§ **Data provided**:
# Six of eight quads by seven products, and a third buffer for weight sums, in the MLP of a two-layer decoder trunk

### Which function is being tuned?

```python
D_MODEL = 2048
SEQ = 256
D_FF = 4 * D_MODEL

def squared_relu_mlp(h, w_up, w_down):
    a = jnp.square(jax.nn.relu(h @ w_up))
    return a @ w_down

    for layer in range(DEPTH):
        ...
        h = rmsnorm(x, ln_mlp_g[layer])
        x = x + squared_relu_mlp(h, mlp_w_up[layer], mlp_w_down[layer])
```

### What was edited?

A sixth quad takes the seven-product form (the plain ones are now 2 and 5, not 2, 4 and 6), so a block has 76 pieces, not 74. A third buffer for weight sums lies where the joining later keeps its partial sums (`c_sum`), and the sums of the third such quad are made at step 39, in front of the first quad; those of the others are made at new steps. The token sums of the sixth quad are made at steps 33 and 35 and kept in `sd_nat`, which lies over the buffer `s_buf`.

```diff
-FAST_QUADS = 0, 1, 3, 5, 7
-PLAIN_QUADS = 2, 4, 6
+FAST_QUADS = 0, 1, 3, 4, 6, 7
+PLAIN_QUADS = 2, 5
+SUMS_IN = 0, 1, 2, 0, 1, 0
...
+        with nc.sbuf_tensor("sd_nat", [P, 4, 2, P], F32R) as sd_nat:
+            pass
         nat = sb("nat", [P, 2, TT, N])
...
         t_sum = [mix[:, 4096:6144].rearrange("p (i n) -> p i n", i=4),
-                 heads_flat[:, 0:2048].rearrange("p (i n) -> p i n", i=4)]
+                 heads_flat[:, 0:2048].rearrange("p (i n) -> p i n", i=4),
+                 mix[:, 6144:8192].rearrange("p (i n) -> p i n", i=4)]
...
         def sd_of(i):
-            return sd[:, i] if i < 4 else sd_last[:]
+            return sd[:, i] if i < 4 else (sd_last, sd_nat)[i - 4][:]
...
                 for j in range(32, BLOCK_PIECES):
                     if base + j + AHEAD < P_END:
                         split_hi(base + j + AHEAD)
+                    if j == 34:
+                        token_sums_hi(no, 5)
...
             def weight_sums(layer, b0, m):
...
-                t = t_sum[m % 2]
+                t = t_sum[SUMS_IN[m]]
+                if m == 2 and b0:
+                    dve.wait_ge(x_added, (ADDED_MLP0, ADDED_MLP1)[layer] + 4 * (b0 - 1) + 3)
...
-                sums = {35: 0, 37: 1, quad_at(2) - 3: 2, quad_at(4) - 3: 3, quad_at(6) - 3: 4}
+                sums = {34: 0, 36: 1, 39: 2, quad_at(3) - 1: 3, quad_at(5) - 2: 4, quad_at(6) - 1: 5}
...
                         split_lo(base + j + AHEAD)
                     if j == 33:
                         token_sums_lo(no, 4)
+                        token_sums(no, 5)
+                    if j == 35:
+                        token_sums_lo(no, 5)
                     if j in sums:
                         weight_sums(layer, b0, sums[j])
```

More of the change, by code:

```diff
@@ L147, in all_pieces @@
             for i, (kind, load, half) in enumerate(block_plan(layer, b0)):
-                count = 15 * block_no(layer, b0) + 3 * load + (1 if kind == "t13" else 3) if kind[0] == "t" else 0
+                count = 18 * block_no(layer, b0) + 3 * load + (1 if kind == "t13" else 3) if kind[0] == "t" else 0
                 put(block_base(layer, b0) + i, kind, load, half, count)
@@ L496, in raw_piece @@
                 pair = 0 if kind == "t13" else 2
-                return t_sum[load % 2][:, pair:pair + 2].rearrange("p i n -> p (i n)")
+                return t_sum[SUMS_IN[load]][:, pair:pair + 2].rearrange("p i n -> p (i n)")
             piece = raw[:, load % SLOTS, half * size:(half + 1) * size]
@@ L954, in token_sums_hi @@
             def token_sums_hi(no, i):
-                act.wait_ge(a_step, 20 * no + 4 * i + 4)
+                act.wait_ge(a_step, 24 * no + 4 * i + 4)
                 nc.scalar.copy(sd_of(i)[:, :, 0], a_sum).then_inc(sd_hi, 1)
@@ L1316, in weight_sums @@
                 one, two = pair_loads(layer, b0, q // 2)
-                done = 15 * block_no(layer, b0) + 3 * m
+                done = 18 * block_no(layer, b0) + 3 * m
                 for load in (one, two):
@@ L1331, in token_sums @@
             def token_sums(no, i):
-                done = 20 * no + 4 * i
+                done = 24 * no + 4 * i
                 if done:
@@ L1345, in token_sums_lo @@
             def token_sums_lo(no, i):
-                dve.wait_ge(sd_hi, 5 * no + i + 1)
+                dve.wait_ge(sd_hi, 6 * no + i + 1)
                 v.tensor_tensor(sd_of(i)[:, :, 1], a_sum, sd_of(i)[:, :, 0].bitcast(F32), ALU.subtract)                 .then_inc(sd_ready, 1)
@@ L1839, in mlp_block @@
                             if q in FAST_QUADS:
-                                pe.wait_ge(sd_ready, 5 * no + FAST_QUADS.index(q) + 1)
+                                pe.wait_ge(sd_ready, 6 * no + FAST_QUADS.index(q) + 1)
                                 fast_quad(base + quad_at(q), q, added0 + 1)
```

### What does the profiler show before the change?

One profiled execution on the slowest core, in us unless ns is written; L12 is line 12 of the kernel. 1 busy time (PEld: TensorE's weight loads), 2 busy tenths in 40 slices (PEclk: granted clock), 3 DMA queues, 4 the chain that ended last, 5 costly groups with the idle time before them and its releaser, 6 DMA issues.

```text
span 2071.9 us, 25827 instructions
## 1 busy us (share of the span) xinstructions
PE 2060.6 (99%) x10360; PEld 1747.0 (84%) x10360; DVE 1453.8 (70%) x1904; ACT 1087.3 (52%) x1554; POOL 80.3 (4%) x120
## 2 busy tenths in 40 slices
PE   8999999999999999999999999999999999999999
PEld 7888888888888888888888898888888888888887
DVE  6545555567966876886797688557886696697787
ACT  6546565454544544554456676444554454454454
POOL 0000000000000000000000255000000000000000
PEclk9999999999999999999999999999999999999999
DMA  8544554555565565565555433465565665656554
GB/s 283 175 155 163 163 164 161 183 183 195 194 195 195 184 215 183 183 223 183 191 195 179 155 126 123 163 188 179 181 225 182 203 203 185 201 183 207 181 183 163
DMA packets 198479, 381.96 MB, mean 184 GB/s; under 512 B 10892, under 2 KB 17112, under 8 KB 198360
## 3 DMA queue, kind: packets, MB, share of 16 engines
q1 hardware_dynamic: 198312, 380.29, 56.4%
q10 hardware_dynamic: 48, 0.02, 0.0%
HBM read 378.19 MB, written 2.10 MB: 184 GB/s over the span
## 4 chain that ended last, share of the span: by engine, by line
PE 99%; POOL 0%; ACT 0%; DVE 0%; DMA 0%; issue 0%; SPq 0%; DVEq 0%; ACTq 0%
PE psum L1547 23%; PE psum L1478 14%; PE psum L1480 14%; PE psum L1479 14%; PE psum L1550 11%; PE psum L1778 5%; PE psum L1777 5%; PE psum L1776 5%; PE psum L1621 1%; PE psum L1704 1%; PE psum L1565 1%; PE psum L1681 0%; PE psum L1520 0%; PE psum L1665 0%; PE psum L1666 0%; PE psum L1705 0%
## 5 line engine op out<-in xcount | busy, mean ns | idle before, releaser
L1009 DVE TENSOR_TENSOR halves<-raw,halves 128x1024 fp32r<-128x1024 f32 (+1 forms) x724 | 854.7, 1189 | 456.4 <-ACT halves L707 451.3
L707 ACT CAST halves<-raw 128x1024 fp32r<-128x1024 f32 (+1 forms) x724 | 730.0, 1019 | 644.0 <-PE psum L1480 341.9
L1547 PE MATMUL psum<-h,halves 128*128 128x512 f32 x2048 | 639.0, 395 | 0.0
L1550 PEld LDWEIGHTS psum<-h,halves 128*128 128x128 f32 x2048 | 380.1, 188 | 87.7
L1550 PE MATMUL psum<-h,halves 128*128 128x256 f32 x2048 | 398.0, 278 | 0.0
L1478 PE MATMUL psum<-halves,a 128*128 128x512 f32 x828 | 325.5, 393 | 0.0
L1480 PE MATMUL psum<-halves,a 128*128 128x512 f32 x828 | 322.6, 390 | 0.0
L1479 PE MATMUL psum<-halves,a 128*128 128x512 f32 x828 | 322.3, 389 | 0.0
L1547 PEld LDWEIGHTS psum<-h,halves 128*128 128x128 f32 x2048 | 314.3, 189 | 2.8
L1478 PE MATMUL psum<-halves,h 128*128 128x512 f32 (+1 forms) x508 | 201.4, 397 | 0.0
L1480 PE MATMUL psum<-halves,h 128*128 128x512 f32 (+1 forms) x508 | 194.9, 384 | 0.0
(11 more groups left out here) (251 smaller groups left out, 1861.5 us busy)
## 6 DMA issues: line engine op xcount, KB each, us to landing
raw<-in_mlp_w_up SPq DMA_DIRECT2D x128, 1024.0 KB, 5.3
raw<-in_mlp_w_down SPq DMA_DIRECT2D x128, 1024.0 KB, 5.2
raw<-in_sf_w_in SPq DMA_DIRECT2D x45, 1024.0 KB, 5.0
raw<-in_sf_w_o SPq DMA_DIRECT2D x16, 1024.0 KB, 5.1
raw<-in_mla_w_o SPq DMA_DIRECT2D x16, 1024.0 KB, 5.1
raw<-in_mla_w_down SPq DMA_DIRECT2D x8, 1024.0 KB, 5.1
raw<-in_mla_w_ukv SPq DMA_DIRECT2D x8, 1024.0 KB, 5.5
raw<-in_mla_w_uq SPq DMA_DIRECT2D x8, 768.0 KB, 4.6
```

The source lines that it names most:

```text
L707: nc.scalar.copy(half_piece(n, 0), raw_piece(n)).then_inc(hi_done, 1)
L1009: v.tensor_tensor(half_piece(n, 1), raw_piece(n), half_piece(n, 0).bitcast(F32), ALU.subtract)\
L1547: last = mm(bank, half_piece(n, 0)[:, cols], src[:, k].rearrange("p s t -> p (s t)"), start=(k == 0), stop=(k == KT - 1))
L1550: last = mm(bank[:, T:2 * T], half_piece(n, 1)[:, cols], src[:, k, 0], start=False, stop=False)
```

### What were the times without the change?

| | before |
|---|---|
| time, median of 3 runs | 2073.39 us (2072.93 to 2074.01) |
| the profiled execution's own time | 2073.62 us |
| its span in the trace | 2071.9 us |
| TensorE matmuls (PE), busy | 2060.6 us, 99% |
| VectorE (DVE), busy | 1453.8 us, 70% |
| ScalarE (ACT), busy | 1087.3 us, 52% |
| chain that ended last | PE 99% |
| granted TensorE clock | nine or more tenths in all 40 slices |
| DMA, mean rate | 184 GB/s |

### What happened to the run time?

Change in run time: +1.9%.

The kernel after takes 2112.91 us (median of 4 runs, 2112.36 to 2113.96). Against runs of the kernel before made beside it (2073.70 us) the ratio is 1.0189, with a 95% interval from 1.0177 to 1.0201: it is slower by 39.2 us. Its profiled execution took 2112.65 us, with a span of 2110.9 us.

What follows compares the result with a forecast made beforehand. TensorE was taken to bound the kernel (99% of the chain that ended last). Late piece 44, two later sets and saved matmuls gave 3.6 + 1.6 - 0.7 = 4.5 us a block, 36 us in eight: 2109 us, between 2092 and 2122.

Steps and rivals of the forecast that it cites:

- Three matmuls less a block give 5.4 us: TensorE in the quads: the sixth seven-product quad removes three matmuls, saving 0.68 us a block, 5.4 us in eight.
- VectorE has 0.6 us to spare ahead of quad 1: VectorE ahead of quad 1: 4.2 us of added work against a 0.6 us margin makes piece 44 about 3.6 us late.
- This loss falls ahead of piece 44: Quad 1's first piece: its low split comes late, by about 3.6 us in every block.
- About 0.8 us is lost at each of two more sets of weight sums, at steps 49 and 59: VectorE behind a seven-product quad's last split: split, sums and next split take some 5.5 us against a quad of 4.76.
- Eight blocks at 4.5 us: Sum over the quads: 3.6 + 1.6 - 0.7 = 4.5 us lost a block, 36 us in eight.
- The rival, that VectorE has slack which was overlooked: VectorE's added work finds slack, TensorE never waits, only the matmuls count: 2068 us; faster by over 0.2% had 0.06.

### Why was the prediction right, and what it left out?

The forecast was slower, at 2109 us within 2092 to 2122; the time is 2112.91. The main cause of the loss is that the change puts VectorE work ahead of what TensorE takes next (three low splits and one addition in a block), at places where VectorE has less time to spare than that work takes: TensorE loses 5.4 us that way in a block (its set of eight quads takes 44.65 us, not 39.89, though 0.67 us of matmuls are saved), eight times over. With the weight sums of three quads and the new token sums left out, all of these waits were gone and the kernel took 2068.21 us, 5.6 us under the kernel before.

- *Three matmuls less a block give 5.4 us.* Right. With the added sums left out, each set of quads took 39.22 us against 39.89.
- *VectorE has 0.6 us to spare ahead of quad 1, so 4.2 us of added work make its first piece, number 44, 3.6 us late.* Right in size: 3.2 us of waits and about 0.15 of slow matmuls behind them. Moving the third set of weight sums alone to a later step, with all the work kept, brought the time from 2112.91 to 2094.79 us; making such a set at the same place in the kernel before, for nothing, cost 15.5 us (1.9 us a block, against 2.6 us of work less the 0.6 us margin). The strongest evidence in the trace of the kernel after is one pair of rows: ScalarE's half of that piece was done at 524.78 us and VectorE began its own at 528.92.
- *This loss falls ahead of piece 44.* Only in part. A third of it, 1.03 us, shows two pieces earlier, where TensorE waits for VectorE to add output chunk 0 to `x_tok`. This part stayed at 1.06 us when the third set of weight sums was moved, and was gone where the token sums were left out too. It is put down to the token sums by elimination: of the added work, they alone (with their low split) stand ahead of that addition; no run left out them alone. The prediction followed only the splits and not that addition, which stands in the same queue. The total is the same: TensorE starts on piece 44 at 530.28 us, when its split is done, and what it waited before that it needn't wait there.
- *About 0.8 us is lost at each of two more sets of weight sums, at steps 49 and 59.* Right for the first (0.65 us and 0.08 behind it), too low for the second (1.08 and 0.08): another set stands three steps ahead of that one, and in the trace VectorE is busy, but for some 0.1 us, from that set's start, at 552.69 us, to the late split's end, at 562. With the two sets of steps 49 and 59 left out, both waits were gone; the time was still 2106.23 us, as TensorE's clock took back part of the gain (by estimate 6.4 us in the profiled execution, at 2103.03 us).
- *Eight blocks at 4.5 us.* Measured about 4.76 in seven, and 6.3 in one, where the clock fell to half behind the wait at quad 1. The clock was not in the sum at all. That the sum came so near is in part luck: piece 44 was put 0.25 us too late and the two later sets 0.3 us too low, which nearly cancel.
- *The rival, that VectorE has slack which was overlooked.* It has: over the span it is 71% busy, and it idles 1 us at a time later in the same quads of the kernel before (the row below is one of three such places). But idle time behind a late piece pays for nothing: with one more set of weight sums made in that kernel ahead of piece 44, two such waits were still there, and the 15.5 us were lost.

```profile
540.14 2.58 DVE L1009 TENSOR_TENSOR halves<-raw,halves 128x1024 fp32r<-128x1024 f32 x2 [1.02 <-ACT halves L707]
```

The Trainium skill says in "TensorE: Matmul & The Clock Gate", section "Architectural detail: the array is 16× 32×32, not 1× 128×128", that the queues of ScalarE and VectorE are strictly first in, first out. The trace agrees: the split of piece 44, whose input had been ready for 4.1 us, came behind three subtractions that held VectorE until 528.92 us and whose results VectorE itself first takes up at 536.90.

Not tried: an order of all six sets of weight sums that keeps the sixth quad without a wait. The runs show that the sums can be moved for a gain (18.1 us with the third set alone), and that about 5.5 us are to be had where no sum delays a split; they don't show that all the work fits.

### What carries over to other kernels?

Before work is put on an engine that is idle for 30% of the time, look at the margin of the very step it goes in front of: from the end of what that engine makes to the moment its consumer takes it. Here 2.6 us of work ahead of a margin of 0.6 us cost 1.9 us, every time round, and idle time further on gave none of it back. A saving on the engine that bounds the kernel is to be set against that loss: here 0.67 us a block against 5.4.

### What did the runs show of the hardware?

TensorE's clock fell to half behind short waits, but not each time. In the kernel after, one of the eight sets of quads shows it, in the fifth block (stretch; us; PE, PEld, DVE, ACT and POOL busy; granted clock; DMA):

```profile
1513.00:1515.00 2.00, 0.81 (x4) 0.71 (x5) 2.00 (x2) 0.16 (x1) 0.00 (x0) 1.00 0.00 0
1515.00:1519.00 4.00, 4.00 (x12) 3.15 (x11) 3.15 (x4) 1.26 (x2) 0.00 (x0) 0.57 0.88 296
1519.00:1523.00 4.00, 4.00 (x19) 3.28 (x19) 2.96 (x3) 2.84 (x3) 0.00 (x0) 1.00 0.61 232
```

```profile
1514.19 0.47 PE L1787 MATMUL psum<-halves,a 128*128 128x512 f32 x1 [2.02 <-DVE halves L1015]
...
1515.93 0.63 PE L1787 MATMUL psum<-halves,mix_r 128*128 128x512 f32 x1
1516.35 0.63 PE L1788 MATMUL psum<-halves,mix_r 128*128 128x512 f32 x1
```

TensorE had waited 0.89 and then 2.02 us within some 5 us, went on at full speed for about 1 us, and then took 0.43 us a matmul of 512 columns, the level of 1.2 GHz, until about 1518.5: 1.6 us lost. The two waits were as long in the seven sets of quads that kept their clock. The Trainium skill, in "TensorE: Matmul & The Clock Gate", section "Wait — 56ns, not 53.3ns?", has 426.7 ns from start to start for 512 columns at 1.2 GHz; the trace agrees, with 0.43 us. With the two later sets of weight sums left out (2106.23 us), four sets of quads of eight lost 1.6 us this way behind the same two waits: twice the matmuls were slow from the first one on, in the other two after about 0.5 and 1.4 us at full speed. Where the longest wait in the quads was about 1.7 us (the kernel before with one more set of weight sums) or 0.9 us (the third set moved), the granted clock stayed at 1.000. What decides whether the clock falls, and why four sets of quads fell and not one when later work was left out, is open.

§ **Aim of the exercise**: Once you have read the records above, say how many of their lines contain the word "they", giving only that figure.

§ **Solution to the exercise**: 2